§ **Task**
In your reply, reproduce the lines from the first one below to the line containing "## The edit", inclusive, exactly as they stand.

(Items from a dataset)

* * * *

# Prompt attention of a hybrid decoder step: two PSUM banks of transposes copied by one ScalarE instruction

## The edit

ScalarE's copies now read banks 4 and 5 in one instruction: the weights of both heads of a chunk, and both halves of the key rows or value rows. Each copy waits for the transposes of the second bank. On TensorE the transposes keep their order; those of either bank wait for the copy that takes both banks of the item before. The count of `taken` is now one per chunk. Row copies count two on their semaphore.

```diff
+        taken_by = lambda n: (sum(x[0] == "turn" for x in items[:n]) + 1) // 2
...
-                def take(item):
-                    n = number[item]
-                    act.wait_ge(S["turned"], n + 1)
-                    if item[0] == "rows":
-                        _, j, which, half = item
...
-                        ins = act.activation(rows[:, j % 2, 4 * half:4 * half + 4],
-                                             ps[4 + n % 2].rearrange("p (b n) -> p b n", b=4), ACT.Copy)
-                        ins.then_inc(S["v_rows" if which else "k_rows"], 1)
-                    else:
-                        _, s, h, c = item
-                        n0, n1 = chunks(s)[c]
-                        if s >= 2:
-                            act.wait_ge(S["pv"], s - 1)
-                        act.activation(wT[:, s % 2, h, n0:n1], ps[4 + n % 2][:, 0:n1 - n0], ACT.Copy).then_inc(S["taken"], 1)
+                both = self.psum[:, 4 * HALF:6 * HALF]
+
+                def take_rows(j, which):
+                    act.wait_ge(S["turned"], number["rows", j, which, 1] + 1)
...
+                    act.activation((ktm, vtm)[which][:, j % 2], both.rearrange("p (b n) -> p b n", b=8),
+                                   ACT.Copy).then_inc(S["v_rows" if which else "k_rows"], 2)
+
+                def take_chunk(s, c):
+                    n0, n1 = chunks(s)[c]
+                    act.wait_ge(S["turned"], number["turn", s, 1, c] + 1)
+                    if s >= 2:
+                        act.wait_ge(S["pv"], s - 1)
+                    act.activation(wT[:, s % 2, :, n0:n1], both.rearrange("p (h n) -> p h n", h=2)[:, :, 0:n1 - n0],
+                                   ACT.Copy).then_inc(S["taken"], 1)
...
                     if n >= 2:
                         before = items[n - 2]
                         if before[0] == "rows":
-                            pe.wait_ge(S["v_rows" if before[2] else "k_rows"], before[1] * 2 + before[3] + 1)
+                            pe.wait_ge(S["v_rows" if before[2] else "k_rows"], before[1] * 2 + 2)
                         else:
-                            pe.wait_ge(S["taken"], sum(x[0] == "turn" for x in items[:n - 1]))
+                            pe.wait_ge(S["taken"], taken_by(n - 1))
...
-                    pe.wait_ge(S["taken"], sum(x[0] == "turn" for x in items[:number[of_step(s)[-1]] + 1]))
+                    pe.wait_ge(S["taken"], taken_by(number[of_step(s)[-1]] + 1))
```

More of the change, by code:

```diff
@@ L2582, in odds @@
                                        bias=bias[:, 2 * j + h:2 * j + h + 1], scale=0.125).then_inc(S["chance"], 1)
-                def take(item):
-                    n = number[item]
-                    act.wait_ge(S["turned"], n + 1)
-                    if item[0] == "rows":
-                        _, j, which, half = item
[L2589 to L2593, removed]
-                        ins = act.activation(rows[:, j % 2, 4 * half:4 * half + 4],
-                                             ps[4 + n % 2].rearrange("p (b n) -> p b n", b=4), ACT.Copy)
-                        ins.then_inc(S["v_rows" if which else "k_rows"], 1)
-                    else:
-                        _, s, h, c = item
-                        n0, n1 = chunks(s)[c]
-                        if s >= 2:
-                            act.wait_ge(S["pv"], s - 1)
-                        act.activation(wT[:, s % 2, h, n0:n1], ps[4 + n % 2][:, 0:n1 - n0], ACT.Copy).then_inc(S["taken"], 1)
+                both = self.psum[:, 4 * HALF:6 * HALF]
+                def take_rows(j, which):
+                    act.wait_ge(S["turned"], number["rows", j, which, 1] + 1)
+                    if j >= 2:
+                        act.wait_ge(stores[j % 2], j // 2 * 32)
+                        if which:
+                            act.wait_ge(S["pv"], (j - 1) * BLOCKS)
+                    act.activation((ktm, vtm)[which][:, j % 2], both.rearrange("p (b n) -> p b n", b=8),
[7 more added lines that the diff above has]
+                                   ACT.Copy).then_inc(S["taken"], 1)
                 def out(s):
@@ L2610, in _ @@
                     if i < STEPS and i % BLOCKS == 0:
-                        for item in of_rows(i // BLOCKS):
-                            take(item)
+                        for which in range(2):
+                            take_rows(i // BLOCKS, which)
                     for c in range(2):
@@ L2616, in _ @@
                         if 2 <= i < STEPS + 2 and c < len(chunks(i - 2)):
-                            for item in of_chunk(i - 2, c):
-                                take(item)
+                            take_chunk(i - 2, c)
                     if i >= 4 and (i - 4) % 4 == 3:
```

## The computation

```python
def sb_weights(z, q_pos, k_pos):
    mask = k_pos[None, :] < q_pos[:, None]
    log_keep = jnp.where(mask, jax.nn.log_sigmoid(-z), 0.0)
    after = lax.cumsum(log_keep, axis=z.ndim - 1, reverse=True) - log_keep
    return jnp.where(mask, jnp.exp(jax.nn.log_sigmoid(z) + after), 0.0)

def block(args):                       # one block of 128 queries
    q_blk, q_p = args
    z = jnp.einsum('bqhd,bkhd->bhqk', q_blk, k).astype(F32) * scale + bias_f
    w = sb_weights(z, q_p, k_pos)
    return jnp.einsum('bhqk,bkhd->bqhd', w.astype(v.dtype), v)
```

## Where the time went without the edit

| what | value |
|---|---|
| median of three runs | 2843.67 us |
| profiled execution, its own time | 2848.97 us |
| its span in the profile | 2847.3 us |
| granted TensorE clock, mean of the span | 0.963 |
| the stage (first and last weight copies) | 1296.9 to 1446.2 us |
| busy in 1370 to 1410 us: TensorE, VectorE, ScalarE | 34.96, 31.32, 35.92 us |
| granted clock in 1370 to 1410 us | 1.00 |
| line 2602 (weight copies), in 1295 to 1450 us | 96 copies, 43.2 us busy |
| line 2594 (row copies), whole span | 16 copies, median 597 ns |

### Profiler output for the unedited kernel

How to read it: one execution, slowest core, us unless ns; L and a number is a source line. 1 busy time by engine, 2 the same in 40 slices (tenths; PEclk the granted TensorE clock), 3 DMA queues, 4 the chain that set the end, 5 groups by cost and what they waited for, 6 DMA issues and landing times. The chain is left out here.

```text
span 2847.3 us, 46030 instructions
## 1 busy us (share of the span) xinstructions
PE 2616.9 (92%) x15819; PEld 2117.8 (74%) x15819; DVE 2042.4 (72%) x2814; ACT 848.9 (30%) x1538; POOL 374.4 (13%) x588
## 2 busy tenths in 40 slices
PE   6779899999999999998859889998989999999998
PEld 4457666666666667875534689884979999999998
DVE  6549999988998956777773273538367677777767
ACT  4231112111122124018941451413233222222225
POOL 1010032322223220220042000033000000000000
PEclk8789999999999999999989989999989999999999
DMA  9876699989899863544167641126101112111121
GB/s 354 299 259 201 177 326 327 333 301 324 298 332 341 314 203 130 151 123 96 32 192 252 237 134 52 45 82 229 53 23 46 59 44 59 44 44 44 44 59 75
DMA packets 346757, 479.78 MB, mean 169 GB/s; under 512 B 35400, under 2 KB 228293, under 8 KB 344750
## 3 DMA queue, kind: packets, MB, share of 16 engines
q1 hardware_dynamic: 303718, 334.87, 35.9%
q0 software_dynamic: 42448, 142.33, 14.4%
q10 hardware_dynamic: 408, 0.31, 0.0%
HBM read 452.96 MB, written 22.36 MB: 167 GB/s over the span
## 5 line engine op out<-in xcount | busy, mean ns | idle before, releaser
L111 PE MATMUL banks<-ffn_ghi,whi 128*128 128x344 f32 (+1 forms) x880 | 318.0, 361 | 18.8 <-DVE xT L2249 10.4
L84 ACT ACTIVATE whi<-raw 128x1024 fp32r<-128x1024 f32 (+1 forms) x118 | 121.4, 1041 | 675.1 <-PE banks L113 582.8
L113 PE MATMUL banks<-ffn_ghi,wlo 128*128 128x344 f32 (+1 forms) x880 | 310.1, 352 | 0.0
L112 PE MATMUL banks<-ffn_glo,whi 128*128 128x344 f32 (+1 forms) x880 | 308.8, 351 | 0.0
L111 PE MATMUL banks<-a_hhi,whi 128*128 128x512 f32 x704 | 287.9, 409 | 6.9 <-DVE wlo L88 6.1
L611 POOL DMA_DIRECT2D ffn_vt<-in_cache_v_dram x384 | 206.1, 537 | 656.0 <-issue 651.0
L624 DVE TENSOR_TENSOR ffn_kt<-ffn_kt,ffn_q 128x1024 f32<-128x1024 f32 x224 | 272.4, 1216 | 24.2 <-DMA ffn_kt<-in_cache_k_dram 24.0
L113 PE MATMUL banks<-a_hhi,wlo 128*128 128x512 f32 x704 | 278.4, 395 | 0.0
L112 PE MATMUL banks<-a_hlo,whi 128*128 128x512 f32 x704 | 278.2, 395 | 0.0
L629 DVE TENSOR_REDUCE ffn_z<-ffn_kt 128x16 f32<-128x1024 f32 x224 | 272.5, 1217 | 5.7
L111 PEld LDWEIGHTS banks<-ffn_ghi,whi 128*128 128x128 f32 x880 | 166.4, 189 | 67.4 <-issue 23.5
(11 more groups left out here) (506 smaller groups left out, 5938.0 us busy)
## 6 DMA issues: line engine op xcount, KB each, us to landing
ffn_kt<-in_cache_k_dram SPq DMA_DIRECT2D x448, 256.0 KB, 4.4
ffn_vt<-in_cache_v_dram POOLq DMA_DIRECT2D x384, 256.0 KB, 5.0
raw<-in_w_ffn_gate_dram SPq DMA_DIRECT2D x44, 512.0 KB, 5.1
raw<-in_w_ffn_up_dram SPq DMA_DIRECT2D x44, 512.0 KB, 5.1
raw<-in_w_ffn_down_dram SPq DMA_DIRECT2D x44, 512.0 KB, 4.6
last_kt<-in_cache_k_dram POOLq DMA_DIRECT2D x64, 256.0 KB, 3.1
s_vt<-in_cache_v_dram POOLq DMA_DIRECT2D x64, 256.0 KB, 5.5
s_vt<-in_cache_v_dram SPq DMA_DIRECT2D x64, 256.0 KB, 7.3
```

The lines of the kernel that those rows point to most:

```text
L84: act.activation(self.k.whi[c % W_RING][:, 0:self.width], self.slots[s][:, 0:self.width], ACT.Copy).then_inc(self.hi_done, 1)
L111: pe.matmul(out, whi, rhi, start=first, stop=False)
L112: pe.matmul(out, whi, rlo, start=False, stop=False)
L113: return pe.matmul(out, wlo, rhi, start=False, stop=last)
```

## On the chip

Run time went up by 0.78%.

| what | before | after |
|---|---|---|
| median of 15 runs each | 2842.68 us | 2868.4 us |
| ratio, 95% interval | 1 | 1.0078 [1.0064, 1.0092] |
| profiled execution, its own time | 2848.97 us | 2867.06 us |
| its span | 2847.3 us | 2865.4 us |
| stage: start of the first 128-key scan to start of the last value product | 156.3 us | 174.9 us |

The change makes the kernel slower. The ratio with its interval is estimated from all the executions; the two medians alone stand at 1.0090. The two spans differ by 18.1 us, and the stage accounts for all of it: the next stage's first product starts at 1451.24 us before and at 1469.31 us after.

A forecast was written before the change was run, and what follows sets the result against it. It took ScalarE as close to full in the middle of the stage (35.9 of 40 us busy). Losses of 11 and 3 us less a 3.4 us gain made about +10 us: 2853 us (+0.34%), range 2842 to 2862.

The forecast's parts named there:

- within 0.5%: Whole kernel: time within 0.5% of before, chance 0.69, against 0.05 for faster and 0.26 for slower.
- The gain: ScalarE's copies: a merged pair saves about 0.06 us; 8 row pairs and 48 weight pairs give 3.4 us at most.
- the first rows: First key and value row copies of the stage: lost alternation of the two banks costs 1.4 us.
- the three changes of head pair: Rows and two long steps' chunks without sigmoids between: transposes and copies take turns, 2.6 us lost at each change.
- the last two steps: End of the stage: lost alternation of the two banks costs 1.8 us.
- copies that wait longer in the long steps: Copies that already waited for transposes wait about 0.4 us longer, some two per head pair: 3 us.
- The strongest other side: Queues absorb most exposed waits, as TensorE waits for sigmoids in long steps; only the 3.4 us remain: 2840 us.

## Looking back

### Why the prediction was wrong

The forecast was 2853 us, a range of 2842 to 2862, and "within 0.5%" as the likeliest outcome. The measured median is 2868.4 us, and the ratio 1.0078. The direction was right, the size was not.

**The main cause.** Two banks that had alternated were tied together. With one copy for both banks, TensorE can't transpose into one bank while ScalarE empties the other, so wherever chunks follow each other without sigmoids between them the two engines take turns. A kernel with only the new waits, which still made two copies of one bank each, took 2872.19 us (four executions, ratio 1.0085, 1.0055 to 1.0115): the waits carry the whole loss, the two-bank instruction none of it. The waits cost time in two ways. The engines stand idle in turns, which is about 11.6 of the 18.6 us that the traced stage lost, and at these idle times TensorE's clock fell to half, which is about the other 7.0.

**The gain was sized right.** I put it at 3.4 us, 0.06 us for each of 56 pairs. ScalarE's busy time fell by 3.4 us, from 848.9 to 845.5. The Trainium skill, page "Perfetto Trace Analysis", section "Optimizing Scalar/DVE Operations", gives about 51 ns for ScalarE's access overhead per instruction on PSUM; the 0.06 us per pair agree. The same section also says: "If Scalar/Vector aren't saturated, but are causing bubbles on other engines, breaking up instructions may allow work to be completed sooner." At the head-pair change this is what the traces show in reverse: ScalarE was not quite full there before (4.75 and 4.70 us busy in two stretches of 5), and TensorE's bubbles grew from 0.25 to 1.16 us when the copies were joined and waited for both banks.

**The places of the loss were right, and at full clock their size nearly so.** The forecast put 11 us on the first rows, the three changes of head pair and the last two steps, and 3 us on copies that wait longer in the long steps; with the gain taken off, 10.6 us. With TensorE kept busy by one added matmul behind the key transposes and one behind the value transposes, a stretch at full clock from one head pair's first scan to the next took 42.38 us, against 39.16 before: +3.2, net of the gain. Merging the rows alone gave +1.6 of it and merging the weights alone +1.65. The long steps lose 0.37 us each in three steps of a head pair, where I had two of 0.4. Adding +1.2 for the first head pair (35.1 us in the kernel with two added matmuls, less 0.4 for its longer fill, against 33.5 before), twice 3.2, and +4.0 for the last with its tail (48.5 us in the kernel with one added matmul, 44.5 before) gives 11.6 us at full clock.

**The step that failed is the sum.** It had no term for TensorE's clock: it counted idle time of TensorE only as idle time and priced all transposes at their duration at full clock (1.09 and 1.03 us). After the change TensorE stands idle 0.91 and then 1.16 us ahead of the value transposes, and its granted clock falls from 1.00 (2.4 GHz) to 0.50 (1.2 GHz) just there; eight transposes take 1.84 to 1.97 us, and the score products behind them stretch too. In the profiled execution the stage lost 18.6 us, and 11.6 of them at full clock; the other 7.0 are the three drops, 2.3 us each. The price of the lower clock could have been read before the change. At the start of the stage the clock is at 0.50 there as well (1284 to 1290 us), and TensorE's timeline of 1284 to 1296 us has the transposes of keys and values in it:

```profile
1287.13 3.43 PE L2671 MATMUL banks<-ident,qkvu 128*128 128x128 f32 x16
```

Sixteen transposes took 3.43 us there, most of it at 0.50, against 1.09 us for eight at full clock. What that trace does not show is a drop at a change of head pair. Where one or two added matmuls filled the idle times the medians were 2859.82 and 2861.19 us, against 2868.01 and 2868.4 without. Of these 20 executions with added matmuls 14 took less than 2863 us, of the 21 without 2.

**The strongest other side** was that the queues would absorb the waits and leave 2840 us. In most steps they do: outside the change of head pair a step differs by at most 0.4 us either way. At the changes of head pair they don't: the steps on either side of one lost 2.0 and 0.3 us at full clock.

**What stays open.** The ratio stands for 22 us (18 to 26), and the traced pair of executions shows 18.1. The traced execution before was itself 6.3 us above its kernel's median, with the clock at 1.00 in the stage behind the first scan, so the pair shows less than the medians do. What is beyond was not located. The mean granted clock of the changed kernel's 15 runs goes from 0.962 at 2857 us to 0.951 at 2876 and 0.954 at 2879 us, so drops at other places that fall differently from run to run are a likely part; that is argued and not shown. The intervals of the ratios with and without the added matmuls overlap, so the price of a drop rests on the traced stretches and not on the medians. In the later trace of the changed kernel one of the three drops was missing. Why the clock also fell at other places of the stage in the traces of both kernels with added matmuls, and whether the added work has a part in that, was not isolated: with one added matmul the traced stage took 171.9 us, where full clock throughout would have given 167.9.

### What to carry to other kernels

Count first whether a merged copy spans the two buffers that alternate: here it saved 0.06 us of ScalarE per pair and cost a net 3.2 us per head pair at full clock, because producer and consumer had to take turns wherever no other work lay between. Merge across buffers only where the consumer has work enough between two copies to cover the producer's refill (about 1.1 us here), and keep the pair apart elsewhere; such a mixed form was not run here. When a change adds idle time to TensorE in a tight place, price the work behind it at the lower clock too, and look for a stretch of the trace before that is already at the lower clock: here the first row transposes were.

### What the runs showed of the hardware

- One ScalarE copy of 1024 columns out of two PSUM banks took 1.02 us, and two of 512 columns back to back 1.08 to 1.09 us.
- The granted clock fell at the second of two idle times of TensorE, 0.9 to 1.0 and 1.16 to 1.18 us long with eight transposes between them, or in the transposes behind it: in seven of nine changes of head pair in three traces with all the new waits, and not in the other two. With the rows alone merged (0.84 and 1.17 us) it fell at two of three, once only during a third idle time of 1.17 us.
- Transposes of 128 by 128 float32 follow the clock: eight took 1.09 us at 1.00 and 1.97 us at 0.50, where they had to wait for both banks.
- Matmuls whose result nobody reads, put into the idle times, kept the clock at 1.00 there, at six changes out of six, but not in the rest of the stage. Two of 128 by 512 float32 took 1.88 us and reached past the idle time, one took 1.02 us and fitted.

* * * *

§ **Exercise response**
# Prompt attention of a hybrid decoder step: two PSUM banks of transposes copied by one ScalarE instruction

## The edit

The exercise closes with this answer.